● EXERCISE GOAL: Read the data below line by line and state how many lines hold "ended". Nothing else belongs in the answer.

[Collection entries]
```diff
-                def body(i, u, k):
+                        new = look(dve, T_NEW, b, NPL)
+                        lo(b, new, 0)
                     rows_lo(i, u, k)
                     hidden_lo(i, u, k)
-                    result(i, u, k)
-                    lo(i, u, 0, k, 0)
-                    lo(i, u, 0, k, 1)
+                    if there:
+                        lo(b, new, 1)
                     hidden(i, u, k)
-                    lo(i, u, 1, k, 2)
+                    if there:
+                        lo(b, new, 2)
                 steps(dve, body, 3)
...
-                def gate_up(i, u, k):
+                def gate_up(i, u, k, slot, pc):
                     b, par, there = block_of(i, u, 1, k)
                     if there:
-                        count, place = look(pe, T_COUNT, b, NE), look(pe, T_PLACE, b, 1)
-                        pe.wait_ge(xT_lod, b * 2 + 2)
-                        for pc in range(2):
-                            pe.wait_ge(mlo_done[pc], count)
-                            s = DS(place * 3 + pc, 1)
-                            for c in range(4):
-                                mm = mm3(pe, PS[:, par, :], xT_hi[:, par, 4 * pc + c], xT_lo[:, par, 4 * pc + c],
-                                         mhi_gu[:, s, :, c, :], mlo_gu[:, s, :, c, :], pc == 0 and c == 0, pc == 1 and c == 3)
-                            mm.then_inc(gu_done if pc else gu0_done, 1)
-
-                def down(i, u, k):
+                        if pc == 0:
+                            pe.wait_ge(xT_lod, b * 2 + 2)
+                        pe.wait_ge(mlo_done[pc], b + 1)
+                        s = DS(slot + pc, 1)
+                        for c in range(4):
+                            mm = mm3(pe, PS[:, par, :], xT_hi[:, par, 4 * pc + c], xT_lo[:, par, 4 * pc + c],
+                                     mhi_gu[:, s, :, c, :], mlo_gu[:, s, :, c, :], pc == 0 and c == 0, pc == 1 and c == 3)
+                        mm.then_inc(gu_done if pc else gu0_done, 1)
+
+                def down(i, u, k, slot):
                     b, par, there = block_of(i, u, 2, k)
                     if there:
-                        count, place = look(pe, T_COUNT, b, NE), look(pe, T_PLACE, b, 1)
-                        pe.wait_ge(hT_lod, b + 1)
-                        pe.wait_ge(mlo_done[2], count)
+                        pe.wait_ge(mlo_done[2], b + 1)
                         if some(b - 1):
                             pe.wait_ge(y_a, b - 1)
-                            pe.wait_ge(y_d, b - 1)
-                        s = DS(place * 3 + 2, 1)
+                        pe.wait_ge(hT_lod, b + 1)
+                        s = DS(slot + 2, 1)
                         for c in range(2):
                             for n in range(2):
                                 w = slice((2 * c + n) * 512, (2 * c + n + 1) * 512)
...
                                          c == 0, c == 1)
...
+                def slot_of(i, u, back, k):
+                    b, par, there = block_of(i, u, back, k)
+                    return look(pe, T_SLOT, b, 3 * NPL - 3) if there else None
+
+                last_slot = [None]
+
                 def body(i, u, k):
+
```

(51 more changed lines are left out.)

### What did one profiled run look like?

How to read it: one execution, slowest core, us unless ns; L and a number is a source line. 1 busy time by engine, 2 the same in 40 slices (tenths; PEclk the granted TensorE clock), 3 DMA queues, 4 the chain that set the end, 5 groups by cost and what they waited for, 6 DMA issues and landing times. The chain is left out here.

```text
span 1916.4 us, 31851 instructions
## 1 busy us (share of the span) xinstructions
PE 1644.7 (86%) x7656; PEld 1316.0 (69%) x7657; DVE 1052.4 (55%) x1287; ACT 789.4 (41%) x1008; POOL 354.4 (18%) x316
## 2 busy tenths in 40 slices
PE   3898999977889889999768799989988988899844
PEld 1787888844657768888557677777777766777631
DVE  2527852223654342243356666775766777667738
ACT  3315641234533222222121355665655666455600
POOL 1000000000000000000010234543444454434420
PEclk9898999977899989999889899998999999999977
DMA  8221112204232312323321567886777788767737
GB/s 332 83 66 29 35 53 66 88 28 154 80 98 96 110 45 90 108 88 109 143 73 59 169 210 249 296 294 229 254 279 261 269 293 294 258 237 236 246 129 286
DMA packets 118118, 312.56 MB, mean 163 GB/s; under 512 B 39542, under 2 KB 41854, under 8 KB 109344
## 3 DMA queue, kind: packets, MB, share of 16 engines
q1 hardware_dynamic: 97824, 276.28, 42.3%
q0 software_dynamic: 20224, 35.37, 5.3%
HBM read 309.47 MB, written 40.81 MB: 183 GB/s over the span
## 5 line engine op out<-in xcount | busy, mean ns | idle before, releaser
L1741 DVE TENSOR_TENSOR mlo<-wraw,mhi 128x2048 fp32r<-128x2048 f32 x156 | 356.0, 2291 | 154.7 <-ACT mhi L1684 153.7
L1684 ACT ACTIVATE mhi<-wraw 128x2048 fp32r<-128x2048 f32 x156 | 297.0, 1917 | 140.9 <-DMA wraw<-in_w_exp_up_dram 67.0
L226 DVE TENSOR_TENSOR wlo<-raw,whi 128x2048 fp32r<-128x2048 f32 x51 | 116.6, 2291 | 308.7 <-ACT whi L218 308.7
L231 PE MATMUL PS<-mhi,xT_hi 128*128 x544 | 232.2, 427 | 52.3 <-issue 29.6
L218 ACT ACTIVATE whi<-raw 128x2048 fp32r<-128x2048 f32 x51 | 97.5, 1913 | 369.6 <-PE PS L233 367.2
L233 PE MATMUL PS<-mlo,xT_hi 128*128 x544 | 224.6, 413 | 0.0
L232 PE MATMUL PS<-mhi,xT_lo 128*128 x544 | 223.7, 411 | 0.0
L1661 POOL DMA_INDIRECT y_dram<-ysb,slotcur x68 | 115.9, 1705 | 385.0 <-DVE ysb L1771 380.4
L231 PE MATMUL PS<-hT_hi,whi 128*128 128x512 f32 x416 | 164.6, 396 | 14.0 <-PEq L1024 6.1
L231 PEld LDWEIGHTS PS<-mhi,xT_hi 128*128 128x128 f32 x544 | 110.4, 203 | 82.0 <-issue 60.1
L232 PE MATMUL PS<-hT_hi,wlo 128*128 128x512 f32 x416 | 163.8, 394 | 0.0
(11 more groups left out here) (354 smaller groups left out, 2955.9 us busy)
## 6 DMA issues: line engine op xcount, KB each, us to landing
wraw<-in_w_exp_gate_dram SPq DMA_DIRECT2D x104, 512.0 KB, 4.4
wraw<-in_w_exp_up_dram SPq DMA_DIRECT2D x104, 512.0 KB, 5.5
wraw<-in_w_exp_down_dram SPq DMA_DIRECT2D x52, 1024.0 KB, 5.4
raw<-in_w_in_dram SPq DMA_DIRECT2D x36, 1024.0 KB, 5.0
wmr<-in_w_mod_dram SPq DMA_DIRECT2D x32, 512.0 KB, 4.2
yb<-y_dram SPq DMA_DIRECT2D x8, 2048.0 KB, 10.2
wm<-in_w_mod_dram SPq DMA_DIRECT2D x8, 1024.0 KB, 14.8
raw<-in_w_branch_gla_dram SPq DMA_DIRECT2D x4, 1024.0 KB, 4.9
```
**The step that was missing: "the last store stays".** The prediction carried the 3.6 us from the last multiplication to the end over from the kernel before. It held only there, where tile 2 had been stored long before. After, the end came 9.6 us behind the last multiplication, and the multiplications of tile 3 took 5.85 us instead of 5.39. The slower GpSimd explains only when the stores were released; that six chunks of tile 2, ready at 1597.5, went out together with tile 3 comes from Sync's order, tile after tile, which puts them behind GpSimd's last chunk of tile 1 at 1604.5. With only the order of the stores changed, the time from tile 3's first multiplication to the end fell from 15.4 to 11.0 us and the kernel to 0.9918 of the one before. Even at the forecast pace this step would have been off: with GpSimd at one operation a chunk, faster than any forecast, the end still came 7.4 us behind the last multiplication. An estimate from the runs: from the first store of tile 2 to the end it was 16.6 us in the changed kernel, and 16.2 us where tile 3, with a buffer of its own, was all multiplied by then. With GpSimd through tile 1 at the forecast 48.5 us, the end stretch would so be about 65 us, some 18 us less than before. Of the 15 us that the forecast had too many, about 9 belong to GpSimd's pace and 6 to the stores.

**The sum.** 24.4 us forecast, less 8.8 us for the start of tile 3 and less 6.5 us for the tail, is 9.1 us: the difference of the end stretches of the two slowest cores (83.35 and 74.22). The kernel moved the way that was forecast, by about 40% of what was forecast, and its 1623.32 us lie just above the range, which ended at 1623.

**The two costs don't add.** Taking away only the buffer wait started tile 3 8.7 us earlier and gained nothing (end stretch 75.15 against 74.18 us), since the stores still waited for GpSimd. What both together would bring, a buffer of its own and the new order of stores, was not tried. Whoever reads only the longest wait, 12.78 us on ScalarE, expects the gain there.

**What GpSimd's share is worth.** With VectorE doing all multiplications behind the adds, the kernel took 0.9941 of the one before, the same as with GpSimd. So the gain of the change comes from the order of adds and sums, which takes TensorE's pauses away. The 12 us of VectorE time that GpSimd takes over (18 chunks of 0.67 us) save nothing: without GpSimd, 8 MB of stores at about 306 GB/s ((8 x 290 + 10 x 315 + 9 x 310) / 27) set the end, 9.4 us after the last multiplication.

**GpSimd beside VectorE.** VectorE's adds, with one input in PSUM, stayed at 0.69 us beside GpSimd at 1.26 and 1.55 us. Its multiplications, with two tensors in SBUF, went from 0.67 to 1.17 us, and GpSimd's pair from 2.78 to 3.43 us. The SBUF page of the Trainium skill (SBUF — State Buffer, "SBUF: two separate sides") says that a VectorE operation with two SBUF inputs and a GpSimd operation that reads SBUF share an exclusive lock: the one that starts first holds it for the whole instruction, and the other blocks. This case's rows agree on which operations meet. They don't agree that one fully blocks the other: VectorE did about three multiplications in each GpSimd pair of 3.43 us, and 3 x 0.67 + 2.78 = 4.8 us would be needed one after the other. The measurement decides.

--

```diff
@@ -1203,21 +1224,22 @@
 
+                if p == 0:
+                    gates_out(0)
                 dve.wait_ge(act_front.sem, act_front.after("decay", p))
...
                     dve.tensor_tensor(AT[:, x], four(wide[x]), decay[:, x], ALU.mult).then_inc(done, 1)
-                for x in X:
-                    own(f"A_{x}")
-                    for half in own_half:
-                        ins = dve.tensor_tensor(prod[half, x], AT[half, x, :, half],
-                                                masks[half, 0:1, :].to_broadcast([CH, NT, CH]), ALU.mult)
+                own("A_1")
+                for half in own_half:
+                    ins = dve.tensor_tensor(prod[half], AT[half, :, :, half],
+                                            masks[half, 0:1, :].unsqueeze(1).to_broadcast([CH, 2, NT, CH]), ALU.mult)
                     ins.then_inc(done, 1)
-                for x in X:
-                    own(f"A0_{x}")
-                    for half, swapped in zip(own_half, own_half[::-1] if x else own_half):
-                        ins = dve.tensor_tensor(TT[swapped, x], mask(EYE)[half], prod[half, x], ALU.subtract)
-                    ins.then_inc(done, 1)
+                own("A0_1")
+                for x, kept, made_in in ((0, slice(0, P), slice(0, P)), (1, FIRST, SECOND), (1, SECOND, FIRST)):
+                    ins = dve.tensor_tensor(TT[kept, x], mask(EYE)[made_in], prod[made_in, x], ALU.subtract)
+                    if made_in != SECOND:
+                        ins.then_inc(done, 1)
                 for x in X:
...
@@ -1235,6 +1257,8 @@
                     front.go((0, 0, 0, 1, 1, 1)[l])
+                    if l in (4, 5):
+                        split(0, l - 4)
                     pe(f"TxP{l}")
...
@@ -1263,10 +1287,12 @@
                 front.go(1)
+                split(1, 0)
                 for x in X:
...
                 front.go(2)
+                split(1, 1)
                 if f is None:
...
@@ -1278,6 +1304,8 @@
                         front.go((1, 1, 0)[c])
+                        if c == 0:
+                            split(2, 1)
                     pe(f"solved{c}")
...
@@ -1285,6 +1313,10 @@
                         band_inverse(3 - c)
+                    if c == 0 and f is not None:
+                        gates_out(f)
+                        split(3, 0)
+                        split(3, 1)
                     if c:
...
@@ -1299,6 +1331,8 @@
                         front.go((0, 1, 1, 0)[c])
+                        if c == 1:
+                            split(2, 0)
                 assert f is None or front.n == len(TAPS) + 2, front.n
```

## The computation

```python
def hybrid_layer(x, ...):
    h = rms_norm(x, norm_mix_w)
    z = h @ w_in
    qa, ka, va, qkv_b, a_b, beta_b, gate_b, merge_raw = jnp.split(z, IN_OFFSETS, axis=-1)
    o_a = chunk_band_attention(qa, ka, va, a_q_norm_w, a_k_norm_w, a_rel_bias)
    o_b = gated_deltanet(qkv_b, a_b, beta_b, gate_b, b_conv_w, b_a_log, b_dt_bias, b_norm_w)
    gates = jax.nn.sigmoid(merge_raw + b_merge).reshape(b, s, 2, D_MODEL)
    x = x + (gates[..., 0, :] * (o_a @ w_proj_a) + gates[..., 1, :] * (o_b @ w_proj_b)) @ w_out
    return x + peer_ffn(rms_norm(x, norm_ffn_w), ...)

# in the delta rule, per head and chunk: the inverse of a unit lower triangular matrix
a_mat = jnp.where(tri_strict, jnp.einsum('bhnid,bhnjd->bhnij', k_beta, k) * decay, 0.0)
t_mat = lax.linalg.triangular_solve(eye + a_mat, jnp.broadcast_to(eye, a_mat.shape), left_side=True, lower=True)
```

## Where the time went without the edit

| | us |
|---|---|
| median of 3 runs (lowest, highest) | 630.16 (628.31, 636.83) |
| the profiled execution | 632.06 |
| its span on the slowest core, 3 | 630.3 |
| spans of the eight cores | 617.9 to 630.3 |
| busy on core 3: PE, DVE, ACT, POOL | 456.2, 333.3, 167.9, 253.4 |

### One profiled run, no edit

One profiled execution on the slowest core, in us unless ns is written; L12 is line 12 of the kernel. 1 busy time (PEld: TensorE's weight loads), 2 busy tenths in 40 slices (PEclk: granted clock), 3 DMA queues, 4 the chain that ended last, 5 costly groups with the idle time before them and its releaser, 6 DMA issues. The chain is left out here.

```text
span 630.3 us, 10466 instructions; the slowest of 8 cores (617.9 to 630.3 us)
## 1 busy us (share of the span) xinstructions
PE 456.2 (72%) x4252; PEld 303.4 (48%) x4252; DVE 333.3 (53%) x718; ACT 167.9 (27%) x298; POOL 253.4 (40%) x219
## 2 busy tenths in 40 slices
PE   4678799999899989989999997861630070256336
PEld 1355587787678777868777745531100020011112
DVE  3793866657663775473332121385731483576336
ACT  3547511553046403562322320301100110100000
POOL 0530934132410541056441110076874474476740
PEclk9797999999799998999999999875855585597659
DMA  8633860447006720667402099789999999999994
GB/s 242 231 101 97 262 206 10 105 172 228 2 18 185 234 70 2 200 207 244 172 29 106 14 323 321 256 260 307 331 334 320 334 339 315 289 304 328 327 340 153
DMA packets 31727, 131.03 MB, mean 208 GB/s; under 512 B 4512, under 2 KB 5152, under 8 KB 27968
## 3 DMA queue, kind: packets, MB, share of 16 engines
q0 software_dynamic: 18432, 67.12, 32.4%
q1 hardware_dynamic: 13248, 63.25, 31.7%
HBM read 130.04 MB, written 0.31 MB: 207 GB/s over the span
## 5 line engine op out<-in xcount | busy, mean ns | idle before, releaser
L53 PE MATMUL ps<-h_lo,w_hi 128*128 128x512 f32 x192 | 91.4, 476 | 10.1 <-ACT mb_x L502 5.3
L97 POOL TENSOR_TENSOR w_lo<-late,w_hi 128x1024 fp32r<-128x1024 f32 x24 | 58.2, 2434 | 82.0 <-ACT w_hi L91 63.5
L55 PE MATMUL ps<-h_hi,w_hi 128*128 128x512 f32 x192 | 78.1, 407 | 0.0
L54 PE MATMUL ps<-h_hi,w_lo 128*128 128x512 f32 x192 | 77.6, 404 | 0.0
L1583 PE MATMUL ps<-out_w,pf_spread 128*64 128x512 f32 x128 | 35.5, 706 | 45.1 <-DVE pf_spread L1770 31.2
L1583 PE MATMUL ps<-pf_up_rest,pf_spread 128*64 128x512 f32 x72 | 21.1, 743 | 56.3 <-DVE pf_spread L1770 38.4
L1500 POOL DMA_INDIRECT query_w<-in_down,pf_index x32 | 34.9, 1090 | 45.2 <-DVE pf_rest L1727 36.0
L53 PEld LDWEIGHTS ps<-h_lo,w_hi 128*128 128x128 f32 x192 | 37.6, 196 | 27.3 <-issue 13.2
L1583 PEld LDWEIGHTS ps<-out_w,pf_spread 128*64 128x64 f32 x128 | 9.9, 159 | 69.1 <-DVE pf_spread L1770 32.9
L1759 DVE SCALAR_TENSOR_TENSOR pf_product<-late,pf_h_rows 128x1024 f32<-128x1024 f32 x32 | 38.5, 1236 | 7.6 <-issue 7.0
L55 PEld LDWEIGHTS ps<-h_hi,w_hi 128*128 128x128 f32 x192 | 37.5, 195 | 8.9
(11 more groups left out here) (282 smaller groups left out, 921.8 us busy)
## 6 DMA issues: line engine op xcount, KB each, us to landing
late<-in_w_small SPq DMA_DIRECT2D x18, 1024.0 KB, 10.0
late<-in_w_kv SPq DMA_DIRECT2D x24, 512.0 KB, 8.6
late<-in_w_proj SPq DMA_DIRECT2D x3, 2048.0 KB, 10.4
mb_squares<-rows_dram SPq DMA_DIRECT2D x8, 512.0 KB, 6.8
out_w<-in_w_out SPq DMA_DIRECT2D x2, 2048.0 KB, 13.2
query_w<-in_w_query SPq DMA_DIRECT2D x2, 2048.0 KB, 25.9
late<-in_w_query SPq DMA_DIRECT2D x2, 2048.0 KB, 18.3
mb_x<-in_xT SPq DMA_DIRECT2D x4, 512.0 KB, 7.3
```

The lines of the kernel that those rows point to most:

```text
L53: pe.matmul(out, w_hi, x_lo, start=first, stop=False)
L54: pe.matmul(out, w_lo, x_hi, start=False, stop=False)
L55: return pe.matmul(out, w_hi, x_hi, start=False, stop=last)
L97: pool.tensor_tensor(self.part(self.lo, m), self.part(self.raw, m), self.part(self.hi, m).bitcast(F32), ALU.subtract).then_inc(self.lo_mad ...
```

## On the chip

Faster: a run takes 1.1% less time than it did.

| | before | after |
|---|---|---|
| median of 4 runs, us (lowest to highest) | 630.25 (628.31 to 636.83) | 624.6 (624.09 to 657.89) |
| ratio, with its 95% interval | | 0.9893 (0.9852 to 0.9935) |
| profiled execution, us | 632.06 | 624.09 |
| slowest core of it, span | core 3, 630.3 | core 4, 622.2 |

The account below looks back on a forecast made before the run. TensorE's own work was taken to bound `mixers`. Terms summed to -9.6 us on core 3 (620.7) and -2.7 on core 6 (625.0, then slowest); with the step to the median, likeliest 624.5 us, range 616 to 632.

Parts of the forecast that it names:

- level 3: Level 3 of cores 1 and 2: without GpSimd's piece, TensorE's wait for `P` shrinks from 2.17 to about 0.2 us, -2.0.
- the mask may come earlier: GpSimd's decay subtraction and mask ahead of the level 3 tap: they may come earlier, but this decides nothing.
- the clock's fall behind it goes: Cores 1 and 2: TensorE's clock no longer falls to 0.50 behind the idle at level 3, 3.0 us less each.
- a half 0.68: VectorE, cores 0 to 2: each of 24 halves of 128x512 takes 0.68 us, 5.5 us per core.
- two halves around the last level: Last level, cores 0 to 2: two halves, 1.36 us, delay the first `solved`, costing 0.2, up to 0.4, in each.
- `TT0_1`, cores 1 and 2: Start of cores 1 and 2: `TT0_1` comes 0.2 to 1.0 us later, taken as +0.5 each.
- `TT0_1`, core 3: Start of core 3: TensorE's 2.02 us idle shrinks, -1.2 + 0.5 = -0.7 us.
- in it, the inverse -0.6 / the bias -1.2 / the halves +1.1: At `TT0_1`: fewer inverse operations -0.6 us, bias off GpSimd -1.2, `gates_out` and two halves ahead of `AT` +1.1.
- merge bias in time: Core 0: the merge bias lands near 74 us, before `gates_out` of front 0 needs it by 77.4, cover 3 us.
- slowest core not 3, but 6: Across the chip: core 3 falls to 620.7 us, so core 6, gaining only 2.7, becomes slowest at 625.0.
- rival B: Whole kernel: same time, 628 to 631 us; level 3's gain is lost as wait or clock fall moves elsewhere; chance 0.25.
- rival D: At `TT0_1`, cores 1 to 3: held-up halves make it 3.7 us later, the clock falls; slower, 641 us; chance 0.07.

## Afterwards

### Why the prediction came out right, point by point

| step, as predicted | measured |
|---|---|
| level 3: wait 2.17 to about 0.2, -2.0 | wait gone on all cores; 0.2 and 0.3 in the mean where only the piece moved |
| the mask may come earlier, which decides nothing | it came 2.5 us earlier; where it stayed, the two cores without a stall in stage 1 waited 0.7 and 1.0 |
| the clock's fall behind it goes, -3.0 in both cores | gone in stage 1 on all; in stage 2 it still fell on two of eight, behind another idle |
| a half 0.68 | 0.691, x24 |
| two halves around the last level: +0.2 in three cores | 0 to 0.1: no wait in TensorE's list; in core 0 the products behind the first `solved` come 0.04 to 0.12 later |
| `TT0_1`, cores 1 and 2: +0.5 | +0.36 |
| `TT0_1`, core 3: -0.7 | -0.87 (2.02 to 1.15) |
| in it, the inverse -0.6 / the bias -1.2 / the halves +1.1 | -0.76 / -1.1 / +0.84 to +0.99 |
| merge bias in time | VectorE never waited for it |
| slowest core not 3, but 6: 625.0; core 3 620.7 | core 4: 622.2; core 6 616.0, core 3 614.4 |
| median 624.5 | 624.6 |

● ANSWER FOR THIS EXERCISE: 2